- **WHAT TO PRODUCE**
Using the records below, write out again exactly the lines that begin at the line containing "nrm(ks[9], (L, 2, S5_GROUPS, S5_STATE, S5_GROUP), (2" and end at the line containing "S5_WIDTH, S5_WIDTH), S5_WIDTH", and no other lines.

########################################

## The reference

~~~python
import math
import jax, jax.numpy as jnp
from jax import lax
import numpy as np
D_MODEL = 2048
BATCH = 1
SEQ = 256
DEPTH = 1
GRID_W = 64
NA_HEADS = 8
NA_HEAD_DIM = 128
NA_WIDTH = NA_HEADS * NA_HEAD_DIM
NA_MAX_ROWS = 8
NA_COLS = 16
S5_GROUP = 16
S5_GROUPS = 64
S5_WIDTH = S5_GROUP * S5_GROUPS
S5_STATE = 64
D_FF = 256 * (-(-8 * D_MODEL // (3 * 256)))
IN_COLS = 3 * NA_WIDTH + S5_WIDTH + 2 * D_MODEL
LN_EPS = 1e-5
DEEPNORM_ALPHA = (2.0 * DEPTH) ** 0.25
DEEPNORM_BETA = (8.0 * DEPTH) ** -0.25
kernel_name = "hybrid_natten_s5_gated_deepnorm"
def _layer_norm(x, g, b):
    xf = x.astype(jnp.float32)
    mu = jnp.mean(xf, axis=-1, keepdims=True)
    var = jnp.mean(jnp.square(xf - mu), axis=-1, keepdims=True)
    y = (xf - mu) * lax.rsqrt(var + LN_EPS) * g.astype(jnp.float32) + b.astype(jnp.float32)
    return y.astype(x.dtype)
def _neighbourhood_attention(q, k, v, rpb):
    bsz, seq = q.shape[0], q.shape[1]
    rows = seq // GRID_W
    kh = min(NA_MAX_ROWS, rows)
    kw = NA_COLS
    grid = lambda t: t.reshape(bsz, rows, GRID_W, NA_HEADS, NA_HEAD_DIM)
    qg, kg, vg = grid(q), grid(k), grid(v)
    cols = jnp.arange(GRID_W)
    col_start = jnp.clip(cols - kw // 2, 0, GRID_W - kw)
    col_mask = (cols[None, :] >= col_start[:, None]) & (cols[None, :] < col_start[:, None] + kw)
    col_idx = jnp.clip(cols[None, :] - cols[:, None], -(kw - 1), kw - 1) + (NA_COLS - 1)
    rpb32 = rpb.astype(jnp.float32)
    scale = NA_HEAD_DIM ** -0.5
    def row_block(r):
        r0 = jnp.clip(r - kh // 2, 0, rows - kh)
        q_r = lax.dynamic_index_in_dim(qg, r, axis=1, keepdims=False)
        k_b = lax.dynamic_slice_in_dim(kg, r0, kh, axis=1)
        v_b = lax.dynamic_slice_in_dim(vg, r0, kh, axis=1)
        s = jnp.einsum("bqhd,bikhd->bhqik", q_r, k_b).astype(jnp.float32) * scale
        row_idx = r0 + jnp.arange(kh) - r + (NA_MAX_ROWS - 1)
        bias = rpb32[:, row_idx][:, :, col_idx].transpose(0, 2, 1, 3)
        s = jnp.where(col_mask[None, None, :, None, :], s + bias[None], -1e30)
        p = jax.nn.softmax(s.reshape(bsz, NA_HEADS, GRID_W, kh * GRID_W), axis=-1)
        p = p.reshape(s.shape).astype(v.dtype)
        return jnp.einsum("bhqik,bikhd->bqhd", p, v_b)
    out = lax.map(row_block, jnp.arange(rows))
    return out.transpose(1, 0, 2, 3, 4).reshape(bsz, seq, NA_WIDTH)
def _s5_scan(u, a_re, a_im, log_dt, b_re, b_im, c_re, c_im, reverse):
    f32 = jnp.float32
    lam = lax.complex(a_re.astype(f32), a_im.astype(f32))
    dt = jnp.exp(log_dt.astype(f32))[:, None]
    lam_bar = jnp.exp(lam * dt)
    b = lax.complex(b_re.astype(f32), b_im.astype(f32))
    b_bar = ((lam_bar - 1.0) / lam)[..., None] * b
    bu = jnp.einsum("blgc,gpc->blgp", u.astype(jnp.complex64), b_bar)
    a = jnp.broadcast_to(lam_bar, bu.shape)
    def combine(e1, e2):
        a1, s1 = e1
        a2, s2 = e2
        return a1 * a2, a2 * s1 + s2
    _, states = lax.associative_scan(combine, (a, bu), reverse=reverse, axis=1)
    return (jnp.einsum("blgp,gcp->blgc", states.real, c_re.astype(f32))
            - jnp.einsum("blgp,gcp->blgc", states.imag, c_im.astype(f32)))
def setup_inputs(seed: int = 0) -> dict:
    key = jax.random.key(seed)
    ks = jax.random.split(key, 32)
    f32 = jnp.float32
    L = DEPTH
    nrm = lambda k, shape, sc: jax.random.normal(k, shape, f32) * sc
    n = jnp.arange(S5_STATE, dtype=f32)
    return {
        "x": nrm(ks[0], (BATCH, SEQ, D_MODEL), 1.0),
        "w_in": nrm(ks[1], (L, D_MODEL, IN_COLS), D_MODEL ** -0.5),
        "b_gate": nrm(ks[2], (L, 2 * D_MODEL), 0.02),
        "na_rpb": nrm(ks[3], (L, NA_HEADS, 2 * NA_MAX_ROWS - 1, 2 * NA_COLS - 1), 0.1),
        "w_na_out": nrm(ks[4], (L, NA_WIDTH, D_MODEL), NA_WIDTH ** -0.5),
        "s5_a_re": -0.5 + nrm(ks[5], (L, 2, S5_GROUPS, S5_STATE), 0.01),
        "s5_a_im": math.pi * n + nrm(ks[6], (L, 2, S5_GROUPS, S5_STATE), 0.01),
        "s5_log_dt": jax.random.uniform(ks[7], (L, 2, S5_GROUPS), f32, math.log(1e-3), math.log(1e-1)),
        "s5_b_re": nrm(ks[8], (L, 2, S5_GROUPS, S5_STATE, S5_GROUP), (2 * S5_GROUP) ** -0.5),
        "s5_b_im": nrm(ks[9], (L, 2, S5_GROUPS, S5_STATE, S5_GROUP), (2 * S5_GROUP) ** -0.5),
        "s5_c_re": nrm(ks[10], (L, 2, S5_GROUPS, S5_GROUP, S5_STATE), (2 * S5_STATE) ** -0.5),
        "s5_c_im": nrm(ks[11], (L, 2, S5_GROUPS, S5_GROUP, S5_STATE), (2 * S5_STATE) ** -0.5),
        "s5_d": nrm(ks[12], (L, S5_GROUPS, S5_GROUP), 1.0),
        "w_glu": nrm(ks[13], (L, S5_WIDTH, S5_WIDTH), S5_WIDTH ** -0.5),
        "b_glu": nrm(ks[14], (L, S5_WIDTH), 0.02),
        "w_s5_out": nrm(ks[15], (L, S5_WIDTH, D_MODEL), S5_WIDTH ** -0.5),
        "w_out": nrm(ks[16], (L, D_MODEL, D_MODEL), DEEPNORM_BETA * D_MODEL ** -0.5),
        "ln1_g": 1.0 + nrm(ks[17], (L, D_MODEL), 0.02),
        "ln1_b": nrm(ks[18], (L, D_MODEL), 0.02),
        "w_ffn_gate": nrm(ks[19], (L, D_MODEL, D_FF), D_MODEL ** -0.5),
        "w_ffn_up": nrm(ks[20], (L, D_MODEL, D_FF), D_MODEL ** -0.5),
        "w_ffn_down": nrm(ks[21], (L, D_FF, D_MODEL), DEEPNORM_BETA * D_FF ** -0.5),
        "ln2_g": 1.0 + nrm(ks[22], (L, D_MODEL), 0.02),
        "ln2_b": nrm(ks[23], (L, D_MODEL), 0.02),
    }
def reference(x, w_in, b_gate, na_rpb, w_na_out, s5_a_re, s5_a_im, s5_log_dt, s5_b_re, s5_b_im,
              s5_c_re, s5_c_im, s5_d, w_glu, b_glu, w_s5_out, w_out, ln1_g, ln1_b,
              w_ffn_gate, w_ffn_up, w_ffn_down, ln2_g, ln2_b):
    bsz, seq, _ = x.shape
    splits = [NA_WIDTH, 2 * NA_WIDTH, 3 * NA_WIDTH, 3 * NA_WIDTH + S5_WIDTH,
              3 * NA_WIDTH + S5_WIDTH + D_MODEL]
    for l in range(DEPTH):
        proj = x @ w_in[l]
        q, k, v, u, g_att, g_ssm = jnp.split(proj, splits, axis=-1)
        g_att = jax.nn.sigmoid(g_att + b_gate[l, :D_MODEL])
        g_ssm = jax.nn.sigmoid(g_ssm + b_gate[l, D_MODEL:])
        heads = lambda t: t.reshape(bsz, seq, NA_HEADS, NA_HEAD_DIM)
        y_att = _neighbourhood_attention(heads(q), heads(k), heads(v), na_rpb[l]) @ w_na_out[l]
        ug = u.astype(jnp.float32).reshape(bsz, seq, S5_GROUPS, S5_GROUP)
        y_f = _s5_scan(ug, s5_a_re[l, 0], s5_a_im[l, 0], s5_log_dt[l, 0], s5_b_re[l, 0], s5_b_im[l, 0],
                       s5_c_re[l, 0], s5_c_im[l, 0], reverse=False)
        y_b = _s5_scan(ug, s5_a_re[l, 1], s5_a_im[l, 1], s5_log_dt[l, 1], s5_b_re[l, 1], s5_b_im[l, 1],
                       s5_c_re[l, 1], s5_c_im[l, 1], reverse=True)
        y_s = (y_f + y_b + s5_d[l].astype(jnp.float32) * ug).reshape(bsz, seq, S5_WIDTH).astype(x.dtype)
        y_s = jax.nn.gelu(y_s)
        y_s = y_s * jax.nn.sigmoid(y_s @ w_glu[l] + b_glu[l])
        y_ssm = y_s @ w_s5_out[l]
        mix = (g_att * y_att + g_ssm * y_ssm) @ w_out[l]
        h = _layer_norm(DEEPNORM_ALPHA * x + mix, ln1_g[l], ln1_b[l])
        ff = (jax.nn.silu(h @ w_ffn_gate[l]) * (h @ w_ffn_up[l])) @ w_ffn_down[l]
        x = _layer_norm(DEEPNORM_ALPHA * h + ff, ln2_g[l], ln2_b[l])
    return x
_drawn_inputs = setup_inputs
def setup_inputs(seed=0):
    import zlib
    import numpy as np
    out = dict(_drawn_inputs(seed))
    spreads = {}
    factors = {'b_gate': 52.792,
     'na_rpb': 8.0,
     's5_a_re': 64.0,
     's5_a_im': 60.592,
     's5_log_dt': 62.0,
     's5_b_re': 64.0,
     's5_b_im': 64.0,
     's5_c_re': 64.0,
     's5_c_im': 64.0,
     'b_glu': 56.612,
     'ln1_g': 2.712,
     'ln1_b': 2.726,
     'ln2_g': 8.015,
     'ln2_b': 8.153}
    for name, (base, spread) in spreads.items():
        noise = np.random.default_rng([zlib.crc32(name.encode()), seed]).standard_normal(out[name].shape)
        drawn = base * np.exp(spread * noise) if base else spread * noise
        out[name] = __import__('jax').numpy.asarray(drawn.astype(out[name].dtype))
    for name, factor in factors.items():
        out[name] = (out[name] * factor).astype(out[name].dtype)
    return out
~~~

########################################

- **WRITTEN ANSWER**
        "s5_b_im": nrm(ks[9], (L, 2, S5_GROUPS, S5_STATE, S5_GROUP), (2 * S5_GROUP) ** -0.5),
        "s5_c_re": nrm(ks[10], (L, 2, S5_GROUPS, S5_GROUP, S5_STATE), (2 * S5_STATE) ** -0.5),
        "s5_c_im": nrm(ks[11], (L, 2, S5_GROUPS, S5_GROUP, S5_STATE), (2 * S5_STATE) ** -0.5),
        "s5_d": nrm(ks[12], (L, S5_GROUPS, S5_GROUP), 1.0),
        "w_glu": nrm(ks[13], (L, S5_WIDTH, S5_WIDTH), S5_WIDTH ** -0.5),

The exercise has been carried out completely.